Records excerpted from a collection

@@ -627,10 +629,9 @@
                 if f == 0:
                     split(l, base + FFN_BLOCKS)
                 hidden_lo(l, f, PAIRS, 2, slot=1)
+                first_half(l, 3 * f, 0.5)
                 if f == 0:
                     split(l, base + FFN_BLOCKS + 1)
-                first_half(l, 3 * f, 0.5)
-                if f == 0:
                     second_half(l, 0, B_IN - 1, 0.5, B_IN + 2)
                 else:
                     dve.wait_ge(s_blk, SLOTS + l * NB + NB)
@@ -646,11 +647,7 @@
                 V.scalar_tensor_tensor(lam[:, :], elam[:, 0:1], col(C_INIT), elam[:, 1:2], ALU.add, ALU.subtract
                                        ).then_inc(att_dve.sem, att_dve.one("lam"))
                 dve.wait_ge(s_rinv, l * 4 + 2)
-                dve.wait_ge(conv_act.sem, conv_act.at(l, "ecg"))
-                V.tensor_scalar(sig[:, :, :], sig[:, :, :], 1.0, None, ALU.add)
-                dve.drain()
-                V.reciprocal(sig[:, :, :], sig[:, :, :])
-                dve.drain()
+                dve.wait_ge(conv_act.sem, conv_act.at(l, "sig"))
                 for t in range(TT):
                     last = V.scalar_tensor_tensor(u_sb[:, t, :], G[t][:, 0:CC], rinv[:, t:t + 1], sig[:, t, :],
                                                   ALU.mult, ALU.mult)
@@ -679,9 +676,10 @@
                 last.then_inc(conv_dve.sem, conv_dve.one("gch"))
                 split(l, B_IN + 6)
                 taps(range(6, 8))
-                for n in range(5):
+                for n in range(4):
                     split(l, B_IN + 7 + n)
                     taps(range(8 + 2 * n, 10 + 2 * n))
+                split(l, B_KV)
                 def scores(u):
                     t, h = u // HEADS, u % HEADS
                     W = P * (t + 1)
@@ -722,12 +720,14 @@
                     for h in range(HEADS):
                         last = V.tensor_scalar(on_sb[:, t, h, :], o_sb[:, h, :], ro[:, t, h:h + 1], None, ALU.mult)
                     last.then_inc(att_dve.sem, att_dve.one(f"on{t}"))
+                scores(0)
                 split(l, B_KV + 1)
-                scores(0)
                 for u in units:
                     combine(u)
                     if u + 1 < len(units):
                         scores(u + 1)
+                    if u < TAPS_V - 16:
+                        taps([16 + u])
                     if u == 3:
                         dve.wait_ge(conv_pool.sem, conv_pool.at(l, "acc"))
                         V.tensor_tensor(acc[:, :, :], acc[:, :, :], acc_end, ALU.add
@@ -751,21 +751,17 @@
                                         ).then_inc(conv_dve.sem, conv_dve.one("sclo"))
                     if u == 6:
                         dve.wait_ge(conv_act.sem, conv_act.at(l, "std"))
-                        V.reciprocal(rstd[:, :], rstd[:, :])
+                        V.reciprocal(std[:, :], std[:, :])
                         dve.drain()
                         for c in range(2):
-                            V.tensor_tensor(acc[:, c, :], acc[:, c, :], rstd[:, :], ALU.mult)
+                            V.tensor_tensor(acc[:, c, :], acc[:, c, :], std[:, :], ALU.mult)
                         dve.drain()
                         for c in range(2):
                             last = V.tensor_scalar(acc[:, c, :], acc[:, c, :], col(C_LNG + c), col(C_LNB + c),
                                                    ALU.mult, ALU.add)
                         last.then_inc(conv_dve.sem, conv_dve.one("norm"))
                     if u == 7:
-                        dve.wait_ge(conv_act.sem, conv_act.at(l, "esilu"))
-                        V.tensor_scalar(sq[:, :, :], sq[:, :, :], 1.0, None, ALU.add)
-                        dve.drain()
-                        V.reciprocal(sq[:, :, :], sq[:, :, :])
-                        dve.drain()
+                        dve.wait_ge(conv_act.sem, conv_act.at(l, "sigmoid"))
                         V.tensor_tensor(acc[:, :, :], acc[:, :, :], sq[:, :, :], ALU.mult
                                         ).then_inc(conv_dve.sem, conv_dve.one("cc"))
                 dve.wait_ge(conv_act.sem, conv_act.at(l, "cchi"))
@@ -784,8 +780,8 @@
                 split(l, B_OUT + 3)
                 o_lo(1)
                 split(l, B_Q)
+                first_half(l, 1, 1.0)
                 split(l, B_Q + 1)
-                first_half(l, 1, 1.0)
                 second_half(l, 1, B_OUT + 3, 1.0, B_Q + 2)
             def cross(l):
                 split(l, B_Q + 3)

* * *

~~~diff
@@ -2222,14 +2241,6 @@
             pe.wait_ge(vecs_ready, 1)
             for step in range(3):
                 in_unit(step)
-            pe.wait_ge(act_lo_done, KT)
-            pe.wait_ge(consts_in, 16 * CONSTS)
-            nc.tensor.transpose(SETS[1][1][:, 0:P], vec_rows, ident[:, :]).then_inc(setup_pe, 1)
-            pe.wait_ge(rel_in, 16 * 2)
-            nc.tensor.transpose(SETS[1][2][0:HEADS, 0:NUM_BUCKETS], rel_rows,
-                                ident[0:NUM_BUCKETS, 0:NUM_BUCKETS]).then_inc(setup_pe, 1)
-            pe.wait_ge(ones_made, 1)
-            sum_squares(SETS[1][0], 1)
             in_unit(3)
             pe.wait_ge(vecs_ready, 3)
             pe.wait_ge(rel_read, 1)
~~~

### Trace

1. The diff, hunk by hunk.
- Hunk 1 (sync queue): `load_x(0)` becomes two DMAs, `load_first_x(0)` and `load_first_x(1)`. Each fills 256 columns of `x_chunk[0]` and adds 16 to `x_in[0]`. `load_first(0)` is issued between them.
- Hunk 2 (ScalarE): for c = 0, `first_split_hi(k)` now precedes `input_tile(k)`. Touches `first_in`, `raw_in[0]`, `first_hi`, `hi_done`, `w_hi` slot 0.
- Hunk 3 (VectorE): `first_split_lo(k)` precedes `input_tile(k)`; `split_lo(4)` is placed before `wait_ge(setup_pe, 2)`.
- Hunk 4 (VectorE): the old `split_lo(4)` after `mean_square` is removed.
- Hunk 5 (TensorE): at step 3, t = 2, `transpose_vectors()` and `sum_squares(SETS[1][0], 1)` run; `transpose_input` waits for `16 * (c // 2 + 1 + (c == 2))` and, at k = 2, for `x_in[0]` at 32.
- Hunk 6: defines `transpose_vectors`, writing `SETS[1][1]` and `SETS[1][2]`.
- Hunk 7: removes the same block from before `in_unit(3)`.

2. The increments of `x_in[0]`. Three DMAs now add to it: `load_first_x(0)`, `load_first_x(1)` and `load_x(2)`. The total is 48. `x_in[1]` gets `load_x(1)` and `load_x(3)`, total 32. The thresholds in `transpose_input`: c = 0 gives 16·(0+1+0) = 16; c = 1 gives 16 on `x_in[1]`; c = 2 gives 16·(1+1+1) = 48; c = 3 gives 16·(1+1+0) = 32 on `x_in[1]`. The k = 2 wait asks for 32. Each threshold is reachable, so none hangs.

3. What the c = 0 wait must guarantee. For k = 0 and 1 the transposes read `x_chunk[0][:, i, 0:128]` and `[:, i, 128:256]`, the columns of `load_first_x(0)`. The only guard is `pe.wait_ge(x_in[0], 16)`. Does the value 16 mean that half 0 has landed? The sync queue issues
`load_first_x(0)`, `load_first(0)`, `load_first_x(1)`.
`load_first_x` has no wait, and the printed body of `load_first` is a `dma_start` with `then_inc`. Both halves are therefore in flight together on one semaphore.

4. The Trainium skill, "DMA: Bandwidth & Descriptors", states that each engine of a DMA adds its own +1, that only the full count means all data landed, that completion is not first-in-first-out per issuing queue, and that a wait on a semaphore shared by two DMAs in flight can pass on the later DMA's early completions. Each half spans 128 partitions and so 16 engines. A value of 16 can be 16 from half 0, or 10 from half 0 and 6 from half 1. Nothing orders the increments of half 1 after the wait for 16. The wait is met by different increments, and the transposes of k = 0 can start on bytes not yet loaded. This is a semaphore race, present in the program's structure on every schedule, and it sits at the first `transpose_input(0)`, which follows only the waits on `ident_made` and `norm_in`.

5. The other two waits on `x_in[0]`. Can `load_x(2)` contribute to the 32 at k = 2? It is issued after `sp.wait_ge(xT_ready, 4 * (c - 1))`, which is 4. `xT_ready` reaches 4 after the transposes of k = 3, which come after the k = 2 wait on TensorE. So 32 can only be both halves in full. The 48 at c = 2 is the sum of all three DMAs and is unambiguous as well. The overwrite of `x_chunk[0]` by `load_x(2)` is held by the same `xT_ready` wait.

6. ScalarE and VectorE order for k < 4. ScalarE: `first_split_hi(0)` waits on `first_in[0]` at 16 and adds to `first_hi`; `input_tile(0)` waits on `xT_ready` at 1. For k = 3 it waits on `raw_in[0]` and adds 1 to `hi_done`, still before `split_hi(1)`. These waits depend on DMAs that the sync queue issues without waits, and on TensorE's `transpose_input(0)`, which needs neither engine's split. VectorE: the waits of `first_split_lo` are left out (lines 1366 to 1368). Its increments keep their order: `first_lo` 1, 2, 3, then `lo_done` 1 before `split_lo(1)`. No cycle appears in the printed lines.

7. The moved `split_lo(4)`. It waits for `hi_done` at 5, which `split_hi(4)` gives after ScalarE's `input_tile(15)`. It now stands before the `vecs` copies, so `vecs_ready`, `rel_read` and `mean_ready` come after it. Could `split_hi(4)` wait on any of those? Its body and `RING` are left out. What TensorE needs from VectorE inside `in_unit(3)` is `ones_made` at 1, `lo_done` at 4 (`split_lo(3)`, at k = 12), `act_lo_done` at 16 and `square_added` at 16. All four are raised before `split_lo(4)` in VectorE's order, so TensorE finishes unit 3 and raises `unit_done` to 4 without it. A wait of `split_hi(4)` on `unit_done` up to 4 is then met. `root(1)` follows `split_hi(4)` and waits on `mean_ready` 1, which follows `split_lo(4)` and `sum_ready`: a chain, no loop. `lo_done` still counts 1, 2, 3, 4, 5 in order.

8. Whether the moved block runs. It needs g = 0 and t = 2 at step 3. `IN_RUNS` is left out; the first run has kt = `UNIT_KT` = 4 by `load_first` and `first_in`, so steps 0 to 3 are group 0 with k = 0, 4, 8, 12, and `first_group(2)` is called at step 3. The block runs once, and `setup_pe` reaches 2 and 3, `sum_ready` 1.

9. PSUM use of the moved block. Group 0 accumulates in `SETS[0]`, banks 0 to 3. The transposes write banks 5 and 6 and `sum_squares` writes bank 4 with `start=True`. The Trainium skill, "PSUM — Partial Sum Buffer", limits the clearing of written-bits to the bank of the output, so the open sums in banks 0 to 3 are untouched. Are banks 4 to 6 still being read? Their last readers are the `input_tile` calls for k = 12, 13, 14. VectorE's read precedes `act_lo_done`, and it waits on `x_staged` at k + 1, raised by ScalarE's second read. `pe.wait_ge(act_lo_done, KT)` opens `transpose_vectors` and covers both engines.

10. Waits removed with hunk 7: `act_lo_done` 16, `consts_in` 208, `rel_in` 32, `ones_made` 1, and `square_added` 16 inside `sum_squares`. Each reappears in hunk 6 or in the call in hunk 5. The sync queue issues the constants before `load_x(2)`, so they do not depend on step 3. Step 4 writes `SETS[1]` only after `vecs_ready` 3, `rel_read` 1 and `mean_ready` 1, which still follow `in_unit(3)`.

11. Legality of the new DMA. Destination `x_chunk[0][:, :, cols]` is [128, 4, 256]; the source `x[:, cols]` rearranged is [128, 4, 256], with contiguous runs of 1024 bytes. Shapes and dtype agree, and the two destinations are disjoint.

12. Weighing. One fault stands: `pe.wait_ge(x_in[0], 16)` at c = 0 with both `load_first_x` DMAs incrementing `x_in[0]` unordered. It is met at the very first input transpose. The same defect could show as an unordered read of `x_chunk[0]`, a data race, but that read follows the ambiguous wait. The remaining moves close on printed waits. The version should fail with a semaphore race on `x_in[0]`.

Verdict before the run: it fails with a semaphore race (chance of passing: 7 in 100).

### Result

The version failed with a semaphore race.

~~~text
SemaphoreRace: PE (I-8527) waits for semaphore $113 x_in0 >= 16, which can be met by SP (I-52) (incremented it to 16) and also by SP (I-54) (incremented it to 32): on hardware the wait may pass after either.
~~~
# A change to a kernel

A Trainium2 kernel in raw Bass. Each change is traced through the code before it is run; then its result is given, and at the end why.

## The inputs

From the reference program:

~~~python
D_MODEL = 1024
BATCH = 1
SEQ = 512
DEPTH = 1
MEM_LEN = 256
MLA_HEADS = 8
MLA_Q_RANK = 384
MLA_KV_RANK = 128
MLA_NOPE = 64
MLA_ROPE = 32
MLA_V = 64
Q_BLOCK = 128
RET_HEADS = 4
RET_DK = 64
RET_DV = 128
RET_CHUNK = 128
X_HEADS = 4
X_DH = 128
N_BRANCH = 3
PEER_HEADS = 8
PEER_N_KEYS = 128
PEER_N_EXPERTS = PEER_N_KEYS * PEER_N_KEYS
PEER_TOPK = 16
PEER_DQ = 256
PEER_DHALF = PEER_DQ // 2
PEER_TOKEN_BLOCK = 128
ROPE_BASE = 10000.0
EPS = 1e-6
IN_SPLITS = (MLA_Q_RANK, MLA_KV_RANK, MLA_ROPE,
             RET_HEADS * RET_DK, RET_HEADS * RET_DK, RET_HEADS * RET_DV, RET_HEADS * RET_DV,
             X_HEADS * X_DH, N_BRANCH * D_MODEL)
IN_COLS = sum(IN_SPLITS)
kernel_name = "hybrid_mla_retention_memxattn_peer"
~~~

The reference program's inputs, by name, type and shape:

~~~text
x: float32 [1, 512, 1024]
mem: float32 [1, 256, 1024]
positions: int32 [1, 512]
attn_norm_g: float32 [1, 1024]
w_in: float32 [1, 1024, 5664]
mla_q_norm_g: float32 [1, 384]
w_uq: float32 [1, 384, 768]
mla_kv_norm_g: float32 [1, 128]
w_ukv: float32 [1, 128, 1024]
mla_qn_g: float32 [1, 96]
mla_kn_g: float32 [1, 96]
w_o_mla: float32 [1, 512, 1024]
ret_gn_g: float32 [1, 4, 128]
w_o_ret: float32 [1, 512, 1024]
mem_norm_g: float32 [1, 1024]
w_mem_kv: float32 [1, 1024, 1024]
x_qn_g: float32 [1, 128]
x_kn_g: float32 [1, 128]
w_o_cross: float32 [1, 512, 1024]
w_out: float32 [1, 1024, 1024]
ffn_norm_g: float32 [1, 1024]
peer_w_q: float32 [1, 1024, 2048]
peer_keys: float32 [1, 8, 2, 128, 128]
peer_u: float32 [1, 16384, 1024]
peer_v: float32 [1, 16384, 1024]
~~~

▸ WHAT YOU NEED TO DO
Each line above with the word "body" needs to be copied.

▸ EXERCISE ANSWER
`load_first_x` has no wait, and the printed body of `load_first` is a `dma_start` with `then_inc`. Both halves are therefore in flight together on one semaphore.
7. The moved `split_lo(4)`. It waits for `hi_done` at 5, which `split_hi(4)` gives after ScalarE's `input_tile(15)`. It now stands before the `vecs` copies, so `vecs_ready`, `rel_read` and `mean_ready` come after it. Could `split_hi(4)` wait on any of those? Its body and `RING` are left out. What TensorE needs from VectorE inside `in_unit(3)` is `ones_made` at 1, `lo_done` at 4 (`split_lo(3)`, at k = 12), `act_lo_done` at 16 and `square_added` at 16. All four are raised before `split_lo(4)` in VectorE's order, so TensorE finishes unit 3 and raises `unit_done` to 4 without it. A wait of `split_hi(4)` on `unit_done` up to 4 is then met. `root(1)` follows `split_hi(4)` and waits on `mean_ready` 1, which follows `split_lo(4)` and `sum_ready`: a chain, no loop. `lo_done` still counts 1, 2, 3, 4, 5 in order.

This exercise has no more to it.